### To do
Here is a block of records. Copy every line in it that includes "elif".

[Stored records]

----

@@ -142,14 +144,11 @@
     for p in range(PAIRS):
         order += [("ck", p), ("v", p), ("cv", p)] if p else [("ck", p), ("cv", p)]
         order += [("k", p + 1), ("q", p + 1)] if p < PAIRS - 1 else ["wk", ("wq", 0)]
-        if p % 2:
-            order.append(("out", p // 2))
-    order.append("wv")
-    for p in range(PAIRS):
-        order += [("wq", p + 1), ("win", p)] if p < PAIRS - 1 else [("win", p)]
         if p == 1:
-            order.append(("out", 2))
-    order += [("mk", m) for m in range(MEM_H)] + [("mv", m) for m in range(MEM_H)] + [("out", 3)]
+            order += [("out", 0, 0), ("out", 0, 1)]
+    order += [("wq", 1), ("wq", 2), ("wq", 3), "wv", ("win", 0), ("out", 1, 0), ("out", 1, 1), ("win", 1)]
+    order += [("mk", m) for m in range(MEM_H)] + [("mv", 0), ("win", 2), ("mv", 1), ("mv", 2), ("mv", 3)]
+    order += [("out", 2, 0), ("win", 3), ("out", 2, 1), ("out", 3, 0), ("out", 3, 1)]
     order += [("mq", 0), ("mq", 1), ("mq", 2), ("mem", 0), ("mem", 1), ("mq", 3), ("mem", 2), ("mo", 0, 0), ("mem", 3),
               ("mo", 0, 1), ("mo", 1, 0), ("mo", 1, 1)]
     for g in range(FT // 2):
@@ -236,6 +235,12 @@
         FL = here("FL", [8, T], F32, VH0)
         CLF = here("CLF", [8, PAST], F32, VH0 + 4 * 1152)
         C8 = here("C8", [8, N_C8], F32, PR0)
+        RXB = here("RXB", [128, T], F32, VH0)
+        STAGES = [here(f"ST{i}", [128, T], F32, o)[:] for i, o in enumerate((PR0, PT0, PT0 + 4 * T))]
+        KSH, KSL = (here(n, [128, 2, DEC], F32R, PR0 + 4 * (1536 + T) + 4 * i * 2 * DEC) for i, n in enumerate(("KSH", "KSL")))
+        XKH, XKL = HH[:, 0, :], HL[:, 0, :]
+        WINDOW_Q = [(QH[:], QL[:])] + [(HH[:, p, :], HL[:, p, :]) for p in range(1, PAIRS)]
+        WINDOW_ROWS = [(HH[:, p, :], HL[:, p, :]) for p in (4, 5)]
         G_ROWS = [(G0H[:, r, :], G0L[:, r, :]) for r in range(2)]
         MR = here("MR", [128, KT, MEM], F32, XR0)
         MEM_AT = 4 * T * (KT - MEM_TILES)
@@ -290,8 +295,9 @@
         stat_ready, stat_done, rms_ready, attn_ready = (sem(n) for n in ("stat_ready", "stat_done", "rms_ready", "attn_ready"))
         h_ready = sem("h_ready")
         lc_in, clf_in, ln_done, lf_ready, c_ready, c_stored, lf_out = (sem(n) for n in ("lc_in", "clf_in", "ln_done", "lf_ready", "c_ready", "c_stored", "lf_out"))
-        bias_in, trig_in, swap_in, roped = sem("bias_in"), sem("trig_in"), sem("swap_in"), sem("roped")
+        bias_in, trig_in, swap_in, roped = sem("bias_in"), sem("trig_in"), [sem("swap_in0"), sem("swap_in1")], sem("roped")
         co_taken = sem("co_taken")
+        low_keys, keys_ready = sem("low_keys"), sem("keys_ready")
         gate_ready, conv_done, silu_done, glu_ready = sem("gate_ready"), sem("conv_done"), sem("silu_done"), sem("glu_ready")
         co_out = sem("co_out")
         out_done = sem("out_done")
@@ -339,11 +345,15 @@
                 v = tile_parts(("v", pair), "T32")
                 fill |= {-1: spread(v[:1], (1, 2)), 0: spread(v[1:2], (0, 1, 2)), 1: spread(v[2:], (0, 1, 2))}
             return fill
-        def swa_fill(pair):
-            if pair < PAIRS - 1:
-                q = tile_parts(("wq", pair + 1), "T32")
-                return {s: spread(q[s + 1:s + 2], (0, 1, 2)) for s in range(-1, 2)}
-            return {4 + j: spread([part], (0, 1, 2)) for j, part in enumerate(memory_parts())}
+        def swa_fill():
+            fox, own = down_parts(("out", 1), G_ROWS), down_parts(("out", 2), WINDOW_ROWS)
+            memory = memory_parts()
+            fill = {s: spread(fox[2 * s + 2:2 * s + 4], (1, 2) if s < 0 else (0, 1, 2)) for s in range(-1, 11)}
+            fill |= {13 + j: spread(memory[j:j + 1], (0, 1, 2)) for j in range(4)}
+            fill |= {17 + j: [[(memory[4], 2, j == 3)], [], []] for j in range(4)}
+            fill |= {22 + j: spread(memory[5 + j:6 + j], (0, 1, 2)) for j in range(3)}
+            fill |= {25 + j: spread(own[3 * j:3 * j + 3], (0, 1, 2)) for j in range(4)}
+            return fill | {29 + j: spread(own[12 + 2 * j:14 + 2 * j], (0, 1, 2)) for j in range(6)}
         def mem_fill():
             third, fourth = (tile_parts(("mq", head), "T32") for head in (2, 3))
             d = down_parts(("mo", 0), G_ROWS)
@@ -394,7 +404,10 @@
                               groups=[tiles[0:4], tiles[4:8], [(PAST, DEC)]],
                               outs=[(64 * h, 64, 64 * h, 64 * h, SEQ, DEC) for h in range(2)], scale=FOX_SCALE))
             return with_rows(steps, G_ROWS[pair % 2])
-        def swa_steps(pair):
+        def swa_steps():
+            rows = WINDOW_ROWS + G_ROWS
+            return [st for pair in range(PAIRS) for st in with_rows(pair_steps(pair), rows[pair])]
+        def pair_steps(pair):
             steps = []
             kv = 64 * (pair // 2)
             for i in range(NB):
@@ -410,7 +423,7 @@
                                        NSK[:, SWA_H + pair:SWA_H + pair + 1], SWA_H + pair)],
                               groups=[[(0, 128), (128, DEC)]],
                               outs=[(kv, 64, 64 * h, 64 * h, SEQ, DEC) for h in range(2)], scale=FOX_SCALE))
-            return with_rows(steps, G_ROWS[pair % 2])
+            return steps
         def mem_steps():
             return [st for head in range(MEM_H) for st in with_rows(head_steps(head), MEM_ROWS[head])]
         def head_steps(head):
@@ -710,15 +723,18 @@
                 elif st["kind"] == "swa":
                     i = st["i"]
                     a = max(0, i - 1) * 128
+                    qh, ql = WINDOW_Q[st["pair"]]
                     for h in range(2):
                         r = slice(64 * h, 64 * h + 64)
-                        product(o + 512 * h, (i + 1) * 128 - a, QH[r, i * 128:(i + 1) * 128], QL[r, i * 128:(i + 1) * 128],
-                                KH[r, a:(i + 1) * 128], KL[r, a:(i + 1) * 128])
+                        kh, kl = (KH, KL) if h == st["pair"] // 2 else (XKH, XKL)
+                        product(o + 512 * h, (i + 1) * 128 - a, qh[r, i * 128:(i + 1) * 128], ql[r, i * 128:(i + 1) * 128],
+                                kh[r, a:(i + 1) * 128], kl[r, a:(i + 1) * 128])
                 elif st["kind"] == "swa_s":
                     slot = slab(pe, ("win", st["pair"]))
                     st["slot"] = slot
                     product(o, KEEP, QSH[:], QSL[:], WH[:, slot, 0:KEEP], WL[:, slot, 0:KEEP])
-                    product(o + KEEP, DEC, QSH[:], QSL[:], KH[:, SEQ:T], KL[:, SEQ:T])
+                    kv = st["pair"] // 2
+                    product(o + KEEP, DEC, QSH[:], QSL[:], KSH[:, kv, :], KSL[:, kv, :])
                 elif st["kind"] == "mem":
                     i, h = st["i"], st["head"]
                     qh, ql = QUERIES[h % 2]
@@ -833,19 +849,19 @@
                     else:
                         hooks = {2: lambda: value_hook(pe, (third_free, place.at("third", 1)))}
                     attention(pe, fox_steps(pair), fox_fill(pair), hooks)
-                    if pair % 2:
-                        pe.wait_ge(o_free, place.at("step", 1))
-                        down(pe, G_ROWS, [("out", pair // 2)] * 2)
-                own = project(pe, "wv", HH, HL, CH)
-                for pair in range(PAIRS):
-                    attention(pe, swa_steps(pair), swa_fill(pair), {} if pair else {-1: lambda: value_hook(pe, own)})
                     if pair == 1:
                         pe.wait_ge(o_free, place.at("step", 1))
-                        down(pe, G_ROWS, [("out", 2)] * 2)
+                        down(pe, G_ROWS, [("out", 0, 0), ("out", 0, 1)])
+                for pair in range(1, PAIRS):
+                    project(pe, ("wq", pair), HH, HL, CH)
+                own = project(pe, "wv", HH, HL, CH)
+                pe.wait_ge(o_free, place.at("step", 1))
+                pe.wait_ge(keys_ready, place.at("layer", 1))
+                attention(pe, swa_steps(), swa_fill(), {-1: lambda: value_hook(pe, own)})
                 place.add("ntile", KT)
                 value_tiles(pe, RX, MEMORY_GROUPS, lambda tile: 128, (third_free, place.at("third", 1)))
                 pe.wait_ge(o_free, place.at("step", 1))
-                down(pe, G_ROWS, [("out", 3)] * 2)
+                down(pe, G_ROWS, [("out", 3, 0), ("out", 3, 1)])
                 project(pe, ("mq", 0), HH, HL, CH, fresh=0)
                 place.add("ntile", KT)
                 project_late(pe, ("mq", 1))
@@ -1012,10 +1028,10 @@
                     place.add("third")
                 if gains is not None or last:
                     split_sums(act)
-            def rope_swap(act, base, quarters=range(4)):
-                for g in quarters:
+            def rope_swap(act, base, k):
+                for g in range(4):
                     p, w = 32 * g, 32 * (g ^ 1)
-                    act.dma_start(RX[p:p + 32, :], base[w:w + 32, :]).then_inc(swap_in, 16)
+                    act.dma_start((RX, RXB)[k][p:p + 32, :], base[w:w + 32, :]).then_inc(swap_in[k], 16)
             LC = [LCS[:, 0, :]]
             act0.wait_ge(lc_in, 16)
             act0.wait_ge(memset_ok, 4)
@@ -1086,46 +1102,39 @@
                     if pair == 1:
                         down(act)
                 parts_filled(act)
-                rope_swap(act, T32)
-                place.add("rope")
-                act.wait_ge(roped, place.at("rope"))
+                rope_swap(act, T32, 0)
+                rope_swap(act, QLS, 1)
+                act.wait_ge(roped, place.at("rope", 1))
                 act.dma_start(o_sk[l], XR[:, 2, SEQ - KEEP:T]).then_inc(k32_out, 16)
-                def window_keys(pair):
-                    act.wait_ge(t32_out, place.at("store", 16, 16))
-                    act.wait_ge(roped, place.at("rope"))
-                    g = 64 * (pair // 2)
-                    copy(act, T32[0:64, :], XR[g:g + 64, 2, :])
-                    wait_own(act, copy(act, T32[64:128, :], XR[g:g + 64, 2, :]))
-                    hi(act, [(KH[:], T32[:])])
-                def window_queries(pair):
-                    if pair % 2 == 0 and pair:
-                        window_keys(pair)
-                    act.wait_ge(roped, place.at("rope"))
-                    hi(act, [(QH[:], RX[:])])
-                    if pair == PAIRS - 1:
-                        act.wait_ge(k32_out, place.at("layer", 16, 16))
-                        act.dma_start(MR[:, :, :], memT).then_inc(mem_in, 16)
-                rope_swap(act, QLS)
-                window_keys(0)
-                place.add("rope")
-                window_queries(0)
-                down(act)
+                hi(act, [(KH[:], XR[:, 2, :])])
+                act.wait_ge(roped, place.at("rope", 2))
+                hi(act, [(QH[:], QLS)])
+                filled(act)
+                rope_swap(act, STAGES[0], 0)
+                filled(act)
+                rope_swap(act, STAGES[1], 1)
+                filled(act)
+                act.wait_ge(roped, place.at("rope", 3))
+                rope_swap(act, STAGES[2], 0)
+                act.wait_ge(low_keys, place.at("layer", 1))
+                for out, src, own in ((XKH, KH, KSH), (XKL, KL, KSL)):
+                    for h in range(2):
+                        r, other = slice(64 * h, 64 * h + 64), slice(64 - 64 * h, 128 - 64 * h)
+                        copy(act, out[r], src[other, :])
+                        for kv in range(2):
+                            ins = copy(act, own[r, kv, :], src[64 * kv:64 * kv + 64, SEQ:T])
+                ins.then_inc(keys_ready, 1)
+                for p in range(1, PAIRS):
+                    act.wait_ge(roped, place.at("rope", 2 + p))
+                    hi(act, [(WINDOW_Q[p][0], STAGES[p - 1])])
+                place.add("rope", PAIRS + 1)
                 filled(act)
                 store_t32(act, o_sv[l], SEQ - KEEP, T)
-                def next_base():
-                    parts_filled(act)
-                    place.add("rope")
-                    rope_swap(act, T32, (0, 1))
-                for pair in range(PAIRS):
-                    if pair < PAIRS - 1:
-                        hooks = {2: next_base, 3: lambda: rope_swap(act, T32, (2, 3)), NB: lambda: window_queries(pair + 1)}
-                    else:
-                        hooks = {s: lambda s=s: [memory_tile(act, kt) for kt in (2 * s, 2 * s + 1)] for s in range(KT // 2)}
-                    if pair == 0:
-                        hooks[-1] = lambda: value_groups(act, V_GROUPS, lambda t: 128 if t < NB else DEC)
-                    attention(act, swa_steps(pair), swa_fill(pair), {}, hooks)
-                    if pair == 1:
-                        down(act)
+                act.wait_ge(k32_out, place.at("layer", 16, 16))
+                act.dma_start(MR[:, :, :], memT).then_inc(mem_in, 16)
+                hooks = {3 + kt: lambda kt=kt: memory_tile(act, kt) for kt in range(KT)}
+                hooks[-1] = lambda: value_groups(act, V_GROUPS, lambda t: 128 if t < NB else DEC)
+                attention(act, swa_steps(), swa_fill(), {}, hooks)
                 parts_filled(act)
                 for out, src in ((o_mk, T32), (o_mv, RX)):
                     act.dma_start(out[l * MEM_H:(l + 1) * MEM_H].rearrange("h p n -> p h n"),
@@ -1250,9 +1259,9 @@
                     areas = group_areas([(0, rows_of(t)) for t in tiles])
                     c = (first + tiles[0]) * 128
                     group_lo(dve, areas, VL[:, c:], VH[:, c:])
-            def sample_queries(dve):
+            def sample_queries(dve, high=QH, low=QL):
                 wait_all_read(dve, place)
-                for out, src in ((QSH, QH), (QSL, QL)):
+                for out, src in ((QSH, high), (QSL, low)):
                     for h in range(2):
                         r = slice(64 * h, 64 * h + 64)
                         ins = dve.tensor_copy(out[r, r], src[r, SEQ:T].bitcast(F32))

----

### Expected output
                 elif st["kind"] == "swa":
                 elif st["kind"] == "swa_s":
                 elif st["kind"] == "mem":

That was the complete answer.